Dataset records
=== Section Start ===
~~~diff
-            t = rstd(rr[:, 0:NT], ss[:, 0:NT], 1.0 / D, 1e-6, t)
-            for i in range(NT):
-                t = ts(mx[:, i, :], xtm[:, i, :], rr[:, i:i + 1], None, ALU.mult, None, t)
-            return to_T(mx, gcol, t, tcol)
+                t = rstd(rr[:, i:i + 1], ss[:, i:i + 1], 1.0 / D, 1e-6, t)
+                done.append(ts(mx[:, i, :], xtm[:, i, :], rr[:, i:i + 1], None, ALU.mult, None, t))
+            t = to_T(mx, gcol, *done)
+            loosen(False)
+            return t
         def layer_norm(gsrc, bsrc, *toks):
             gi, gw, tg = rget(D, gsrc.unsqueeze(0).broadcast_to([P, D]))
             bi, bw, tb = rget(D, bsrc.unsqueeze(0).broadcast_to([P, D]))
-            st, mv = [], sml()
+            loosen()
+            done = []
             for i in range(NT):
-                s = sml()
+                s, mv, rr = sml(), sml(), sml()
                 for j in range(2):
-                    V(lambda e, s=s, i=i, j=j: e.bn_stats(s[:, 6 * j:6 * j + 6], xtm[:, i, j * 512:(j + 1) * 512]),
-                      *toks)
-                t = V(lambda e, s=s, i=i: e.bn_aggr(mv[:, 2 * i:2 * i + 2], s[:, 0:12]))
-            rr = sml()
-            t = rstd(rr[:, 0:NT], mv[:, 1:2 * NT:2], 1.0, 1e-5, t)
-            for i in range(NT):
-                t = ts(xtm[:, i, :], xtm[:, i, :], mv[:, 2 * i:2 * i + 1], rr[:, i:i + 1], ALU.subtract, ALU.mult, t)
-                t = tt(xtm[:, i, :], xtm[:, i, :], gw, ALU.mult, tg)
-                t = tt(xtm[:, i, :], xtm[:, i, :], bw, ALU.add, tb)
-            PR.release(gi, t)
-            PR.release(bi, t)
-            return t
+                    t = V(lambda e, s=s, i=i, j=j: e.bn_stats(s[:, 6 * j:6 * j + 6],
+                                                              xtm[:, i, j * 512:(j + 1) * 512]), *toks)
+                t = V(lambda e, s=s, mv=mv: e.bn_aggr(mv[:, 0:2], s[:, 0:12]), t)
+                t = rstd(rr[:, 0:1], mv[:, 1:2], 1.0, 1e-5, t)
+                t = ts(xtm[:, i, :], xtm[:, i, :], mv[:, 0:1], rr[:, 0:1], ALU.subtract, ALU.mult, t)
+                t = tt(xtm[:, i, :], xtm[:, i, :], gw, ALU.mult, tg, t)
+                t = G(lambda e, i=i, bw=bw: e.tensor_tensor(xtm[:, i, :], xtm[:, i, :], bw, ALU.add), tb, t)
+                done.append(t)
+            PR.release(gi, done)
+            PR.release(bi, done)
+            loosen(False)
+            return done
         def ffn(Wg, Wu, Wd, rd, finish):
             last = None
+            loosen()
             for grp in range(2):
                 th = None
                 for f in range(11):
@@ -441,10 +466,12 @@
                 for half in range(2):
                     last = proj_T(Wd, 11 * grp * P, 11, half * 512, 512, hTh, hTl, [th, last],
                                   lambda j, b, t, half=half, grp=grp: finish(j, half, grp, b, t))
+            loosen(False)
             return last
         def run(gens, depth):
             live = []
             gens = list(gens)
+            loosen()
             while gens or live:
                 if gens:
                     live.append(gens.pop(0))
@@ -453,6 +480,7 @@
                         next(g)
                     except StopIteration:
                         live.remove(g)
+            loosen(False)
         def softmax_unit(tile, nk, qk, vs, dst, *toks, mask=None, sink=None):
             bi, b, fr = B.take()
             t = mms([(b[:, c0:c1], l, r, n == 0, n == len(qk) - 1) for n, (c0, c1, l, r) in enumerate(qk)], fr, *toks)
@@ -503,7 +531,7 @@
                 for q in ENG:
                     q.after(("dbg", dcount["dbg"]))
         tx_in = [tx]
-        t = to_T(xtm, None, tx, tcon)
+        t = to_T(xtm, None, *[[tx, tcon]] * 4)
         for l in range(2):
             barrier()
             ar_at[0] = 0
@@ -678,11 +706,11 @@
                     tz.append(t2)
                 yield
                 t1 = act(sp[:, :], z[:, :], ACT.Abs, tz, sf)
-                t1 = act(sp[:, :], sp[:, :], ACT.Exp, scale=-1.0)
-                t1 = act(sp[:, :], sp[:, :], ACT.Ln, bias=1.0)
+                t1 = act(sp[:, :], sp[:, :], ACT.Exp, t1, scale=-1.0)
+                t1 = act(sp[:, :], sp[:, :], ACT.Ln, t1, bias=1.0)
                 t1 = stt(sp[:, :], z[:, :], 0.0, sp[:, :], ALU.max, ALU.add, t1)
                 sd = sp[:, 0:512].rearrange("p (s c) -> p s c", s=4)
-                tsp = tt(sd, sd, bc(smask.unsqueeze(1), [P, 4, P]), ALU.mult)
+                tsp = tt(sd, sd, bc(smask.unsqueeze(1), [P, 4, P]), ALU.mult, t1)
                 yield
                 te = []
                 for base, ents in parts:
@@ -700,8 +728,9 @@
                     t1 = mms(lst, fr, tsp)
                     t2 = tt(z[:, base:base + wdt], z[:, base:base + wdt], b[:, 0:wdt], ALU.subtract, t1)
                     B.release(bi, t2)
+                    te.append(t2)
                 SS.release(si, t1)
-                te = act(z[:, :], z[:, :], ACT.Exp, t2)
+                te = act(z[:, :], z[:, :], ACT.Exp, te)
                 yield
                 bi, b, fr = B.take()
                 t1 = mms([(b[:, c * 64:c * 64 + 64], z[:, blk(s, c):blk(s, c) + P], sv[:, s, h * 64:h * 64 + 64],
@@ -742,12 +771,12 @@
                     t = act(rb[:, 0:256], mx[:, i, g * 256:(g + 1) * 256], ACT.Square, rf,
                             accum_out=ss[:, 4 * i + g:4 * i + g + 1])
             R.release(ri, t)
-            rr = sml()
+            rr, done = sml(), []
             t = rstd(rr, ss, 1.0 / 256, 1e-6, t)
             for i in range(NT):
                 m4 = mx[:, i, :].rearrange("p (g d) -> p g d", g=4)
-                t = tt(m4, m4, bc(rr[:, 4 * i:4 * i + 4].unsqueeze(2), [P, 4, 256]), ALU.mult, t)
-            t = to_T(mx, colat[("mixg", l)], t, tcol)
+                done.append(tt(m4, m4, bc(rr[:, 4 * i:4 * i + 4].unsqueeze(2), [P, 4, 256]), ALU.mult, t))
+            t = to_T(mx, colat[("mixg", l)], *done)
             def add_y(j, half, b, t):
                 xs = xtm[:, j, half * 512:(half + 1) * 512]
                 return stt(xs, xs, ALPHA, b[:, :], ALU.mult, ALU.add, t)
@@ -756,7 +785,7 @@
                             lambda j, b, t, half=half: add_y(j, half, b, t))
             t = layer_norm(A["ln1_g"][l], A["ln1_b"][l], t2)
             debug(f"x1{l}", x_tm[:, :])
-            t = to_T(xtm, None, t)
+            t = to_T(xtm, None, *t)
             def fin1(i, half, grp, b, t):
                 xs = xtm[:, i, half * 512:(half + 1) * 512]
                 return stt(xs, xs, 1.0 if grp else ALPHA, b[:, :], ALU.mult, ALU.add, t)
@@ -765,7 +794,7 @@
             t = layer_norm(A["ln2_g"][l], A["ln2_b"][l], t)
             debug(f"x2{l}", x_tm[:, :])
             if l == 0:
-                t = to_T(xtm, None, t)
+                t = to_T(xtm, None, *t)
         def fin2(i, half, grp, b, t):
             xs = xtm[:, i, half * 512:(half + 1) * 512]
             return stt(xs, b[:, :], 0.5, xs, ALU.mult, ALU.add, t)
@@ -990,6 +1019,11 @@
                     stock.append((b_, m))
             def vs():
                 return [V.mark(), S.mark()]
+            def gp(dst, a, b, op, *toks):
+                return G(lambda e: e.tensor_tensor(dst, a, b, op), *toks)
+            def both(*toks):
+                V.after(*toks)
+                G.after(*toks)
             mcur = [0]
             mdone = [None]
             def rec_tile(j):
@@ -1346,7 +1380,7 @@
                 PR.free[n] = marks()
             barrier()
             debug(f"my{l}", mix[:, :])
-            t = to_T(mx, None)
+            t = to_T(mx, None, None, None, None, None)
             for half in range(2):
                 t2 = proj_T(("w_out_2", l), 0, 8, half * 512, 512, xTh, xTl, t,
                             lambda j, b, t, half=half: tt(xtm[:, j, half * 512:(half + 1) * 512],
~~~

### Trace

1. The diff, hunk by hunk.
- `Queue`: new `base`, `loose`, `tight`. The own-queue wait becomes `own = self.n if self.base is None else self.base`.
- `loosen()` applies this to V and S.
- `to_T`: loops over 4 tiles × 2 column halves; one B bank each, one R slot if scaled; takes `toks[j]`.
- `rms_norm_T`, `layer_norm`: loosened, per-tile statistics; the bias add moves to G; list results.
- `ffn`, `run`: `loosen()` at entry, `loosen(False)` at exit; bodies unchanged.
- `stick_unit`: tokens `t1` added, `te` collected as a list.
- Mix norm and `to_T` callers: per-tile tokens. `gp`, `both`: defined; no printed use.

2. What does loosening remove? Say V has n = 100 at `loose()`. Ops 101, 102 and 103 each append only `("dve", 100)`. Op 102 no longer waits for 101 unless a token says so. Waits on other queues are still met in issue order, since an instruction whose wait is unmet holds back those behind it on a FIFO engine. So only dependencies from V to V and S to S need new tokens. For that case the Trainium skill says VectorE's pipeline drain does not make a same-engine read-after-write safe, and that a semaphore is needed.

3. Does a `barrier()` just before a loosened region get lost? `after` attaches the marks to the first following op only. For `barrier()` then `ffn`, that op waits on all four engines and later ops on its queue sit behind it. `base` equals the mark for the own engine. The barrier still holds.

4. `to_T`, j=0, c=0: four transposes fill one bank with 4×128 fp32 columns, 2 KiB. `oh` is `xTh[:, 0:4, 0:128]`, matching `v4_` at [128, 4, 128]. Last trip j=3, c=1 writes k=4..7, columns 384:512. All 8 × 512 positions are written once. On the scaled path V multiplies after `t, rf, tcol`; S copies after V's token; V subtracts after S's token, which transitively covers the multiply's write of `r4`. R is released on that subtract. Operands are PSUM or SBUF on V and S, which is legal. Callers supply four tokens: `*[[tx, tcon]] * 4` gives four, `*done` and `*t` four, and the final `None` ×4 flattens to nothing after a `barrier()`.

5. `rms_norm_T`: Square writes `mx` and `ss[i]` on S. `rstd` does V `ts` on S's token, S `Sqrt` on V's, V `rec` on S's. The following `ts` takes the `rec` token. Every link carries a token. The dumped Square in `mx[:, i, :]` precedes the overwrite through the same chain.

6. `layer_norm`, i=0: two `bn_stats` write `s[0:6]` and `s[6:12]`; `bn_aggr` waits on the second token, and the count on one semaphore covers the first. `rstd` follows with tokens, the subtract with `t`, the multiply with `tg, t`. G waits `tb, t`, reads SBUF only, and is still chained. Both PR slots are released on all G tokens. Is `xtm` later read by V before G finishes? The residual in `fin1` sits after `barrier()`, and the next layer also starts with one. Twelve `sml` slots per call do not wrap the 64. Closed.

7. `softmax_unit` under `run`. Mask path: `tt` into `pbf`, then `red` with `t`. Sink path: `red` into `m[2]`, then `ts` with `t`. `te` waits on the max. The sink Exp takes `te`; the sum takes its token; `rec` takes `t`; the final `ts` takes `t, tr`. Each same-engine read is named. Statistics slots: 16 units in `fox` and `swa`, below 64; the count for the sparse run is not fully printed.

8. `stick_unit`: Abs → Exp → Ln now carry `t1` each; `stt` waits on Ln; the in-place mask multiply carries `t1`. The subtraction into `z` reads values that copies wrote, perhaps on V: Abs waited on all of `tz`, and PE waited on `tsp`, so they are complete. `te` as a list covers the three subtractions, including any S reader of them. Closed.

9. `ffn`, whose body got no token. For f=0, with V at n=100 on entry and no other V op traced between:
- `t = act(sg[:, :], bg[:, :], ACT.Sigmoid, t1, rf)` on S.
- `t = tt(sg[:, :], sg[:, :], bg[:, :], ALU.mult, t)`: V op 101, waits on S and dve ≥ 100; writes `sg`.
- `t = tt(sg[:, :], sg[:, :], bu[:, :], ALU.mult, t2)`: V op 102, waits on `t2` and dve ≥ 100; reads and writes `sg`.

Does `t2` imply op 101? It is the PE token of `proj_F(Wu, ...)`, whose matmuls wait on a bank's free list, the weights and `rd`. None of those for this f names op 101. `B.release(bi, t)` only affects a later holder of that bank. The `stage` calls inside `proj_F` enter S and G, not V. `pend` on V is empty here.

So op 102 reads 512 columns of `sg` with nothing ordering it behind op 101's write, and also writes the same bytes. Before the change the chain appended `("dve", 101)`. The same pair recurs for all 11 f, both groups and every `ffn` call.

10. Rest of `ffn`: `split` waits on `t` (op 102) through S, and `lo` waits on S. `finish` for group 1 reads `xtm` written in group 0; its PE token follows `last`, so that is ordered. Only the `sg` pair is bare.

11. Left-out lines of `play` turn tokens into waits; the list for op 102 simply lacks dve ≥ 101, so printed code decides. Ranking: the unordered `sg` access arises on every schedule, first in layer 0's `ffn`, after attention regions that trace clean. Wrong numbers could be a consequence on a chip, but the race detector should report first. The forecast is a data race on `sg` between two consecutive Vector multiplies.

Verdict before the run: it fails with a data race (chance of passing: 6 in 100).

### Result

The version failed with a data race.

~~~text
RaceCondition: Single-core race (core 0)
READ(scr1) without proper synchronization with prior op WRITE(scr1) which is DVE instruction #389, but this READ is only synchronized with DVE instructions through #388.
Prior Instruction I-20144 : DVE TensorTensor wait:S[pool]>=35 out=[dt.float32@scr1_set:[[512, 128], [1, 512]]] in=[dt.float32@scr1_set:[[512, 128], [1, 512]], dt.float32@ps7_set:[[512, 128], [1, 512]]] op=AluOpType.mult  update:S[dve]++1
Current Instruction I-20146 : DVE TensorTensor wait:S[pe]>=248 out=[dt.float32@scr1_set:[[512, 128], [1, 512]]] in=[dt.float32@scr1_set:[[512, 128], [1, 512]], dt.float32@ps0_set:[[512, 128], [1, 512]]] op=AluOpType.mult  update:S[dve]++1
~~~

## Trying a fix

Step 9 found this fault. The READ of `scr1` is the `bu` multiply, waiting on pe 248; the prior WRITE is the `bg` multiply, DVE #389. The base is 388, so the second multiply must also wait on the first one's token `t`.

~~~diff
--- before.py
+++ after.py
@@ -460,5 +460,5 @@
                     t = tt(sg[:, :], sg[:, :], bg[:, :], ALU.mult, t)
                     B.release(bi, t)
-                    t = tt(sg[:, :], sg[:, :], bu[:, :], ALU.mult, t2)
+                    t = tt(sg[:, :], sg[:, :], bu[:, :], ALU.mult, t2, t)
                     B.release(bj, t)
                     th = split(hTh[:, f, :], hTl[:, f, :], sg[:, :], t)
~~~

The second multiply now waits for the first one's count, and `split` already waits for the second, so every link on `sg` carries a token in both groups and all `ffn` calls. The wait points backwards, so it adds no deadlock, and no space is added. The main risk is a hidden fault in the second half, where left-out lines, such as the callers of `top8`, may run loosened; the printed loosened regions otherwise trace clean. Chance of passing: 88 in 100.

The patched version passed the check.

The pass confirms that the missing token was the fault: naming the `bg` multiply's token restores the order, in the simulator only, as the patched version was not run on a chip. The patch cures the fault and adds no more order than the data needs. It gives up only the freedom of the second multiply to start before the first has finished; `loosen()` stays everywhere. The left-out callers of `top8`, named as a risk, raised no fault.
=== Section End ===
WHAT THIS TASK INVOLVES: Say only how many lines in the records carry the word "following".

YOUR SOLUTION: 2